(Stored dataset items)
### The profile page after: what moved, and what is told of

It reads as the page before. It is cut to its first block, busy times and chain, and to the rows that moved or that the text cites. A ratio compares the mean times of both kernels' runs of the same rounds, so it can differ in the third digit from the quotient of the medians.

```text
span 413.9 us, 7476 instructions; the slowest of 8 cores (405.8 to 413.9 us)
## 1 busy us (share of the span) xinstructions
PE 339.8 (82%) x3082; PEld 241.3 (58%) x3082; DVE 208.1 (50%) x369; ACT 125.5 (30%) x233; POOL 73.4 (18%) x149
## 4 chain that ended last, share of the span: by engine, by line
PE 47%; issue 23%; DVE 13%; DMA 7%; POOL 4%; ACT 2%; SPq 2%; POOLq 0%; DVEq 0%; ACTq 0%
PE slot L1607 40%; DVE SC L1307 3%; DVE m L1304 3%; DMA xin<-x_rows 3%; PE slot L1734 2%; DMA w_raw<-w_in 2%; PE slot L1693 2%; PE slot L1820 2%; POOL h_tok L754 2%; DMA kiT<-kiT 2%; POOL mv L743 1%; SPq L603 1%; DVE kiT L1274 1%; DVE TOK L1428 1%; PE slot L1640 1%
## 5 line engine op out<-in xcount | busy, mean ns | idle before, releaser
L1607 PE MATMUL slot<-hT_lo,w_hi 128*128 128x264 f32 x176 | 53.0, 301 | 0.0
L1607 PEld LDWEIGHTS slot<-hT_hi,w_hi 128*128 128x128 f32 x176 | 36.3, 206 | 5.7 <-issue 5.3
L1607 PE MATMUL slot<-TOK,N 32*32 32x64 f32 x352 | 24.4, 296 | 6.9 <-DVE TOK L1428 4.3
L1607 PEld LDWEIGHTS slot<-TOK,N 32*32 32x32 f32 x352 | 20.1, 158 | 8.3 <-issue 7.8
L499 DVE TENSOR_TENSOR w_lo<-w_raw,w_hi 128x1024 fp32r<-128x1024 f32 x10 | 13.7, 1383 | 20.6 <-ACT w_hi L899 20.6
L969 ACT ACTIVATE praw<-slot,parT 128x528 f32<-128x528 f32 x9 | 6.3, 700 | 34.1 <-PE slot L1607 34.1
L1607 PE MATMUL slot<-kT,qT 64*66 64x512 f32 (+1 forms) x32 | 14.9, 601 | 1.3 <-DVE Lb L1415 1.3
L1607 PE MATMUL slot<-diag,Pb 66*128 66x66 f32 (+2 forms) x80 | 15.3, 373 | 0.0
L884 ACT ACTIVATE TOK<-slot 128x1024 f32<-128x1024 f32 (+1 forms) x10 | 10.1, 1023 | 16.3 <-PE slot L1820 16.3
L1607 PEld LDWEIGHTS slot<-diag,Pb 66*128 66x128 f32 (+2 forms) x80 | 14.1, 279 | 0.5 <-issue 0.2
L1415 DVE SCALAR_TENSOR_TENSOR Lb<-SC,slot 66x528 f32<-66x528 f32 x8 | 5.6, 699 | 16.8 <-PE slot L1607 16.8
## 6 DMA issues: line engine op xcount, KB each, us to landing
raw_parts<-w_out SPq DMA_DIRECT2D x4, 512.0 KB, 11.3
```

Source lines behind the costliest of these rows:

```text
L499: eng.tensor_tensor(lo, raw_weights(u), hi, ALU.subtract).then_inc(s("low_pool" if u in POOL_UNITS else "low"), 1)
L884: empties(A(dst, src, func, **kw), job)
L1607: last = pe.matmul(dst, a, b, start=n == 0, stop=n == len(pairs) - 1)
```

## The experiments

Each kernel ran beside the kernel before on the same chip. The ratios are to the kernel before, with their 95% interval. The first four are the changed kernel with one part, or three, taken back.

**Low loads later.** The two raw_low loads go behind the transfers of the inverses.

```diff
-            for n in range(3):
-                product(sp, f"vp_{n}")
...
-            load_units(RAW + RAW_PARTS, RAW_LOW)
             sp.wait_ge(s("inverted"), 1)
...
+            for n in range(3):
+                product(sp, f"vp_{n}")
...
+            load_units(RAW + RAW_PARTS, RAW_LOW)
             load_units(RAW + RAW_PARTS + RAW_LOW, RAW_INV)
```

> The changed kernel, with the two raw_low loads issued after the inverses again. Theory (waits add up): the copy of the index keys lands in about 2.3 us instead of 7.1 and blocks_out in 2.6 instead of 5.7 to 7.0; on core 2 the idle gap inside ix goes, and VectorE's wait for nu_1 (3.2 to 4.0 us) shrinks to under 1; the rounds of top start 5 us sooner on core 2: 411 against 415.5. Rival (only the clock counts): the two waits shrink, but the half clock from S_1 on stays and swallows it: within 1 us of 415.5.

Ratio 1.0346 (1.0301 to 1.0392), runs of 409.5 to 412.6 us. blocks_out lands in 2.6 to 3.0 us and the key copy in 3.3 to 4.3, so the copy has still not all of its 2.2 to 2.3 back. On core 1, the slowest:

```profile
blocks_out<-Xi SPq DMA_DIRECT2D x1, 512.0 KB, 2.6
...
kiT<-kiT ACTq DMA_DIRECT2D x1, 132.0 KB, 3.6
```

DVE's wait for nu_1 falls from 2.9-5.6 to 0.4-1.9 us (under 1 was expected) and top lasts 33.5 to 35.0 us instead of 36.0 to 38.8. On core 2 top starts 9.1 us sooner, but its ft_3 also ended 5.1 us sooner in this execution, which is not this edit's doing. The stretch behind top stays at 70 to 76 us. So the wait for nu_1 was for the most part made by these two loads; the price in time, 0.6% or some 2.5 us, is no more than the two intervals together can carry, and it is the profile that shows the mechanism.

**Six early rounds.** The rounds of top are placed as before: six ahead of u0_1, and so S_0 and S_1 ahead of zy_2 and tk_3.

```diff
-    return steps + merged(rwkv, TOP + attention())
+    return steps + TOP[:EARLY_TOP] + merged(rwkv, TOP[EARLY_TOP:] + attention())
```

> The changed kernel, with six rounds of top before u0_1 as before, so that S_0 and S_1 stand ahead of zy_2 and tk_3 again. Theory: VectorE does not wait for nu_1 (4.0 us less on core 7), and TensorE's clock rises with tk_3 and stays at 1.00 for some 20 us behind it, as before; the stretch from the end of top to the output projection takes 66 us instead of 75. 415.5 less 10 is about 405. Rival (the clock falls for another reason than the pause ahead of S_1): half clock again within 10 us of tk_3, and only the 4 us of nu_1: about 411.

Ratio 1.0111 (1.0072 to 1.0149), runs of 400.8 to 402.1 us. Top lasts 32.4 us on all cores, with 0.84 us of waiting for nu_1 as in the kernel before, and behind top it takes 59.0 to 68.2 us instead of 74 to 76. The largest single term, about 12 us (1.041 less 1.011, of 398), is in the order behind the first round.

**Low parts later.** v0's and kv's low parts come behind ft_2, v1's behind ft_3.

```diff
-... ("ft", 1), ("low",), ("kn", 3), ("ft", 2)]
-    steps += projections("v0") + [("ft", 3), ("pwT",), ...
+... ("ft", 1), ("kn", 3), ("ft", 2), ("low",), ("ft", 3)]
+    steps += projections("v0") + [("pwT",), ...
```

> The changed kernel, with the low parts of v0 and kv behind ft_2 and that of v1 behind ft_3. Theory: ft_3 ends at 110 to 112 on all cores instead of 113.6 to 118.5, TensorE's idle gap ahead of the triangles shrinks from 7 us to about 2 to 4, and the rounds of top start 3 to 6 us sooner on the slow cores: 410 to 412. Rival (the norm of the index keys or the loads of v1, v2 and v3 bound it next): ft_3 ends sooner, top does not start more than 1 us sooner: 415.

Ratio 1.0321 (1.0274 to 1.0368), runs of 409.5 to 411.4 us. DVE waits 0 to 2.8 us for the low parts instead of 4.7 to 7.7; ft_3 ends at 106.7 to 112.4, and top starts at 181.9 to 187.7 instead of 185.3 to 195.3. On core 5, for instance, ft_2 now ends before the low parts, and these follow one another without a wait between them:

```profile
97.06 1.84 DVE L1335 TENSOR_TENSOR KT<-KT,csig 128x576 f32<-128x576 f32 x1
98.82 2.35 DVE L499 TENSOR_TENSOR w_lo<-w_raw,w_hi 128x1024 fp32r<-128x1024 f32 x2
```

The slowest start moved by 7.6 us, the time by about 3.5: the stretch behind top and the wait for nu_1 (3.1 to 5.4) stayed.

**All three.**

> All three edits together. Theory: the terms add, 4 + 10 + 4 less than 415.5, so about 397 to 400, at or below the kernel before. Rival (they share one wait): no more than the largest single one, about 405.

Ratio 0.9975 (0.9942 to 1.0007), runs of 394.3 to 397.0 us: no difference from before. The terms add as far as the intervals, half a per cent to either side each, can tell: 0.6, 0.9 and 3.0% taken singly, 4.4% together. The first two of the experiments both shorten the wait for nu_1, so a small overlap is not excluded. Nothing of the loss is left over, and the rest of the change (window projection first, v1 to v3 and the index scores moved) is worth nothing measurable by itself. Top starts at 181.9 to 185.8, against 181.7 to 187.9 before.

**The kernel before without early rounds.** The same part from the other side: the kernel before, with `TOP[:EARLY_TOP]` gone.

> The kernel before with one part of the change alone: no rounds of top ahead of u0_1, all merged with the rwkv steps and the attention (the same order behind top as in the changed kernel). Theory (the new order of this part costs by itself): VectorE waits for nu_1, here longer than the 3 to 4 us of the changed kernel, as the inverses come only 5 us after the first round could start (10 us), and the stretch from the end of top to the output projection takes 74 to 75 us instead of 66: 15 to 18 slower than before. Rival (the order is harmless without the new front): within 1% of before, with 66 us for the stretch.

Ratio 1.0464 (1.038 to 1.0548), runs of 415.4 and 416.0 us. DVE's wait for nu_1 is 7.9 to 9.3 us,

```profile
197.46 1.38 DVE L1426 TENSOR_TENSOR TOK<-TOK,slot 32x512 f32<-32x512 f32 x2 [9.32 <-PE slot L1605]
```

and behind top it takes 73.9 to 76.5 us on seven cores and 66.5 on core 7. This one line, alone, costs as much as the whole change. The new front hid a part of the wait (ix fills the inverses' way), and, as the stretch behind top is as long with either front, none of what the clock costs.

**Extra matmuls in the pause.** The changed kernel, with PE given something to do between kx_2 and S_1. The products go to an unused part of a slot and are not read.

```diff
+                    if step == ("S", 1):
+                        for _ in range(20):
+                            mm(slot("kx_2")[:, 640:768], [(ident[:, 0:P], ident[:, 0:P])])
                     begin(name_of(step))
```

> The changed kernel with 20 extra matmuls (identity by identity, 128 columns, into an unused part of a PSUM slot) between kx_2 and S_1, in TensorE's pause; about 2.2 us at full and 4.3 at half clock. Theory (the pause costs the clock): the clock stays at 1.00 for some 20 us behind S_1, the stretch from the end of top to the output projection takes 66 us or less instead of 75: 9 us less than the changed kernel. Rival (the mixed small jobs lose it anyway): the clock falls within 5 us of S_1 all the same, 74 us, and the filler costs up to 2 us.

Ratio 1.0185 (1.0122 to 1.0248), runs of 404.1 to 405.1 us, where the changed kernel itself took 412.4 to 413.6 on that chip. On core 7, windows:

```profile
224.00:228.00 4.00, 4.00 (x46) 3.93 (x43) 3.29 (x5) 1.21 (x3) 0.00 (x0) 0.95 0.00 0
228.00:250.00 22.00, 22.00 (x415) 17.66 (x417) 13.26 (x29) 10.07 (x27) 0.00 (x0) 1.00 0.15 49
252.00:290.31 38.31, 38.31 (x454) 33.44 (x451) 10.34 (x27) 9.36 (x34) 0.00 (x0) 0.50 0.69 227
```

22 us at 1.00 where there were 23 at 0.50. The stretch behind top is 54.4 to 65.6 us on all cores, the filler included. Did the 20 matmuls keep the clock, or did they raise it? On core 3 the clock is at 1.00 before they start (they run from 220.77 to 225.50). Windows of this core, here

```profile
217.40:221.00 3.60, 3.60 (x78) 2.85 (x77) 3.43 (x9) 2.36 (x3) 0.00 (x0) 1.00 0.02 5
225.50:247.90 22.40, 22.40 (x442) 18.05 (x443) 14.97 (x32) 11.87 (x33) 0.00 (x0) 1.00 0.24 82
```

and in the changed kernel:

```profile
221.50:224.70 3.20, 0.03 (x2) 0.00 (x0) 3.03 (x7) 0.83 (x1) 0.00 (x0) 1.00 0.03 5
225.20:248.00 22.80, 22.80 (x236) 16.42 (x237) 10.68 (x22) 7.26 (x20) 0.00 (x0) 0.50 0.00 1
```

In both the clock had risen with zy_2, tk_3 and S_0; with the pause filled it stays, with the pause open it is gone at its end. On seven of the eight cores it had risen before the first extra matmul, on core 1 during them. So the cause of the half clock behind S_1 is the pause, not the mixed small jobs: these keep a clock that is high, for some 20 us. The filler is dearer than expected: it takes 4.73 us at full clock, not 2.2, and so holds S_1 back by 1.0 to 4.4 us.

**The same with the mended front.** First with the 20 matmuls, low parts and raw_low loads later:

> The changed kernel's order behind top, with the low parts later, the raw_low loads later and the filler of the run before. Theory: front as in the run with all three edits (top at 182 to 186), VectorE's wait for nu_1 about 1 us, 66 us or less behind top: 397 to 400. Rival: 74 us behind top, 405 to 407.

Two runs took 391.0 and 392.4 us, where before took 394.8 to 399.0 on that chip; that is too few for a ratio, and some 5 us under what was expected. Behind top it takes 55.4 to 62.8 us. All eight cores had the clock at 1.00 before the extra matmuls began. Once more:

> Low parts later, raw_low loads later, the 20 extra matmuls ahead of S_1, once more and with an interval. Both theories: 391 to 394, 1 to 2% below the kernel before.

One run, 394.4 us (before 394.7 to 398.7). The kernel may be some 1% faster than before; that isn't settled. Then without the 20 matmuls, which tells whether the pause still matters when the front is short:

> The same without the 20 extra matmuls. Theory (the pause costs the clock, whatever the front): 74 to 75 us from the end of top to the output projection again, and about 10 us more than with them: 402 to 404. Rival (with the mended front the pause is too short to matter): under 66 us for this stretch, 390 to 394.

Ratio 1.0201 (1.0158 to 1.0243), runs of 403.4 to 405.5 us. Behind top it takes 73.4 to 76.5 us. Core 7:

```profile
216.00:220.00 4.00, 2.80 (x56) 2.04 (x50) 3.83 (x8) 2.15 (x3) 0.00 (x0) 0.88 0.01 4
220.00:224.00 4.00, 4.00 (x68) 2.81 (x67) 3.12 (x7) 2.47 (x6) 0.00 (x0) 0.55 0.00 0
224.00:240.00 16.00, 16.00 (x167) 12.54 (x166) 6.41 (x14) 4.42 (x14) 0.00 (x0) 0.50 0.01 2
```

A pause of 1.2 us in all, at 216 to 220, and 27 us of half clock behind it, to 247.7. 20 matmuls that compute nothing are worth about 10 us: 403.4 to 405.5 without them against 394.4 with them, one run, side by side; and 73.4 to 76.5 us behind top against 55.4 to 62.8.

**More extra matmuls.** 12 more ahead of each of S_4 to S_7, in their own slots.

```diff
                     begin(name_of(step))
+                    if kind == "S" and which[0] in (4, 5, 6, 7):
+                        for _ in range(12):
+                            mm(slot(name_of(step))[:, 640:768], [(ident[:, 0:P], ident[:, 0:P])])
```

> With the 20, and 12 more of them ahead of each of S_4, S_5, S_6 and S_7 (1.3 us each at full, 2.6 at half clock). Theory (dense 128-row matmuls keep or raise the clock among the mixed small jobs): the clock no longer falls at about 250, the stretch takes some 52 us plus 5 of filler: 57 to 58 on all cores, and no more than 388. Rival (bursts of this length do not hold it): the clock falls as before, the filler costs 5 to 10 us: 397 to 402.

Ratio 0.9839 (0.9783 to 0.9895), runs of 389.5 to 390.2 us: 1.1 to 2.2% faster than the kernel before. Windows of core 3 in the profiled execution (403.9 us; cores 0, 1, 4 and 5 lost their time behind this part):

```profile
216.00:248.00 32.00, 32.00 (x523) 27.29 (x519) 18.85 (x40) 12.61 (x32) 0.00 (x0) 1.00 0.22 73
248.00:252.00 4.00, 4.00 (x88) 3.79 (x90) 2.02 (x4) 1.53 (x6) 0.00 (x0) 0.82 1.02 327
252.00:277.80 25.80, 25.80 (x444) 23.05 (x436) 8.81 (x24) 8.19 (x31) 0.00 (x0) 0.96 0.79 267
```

### WORK INSTRUCTION
Search the entries for the line holding "A pause of 1.2". Return that line and the ones after it through the last, exactly.

### THE ANSWER
A pause of 1.2 us in all, at 216 to 220, and 27 us of half clock behind it, to 247.7. 20 matmuls that compute nothing are worth about 10 us: 403.4 to 405.5 without them against 394.4 with them, one run, side by side; and 73.4 to 76.5 us behind top against 55.4 to 62.8.

**More extra matmuls.** 12 more ahead of each of S_4 to S_7, in their own slots.

```diff
                     begin(name_of(step))
+                    if kind == "S" and which[0] in (4, 5, 6, 7):
+                        for _ in range(12):
+                            mm(slot(name_of(step))[:, 640:768], [(ident[:, 0:P], ident[:, 0:P])])
```

> With the 20, and 12 more of them ahead of each of S_4, S_5, S_6 and S_7 (1.3 us each at full, 2.6 at half clock). Theory (dense 128-row matmuls keep or raise the clock among the mixed small jobs): the clock no longer falls at about 250, the stretch takes some 52 us plus 5 of filler: 57 to 58 on all cores, and no more than 388. Rival (bursts of this length do not hold it): the clock falls as before, the filler costs 5 to 10 us: 397 to 402.

Ratio 0.9839 (0.9783 to 0.9895), runs of 389.5 to 390.2 us: 1.1 to 2.2% faster than the kernel before. Windows of core 3 in the profiled execution (403.9 us; cores 0, 1, 4 and 5 lost their time behind this part):

```profile
216.00:248.00 32.00, 32.00 (x523) 27.29 (x519) 18.85 (x40) 12.61 (x32) 0.00 (x0) 1.00 0.22 73
248.00:252.00 4.00, 4.00 (x88) 3.79 (x90) 2.02 (x4) 1.53 (x6) 0.00 (x0) 0.82 1.02 327
252.00:277.80 25.80, 25.80 (x444) 23.05 (x436) 8.81 (x24) 8.19 (x31) 0.00 (x0) 0.96 0.79 267
```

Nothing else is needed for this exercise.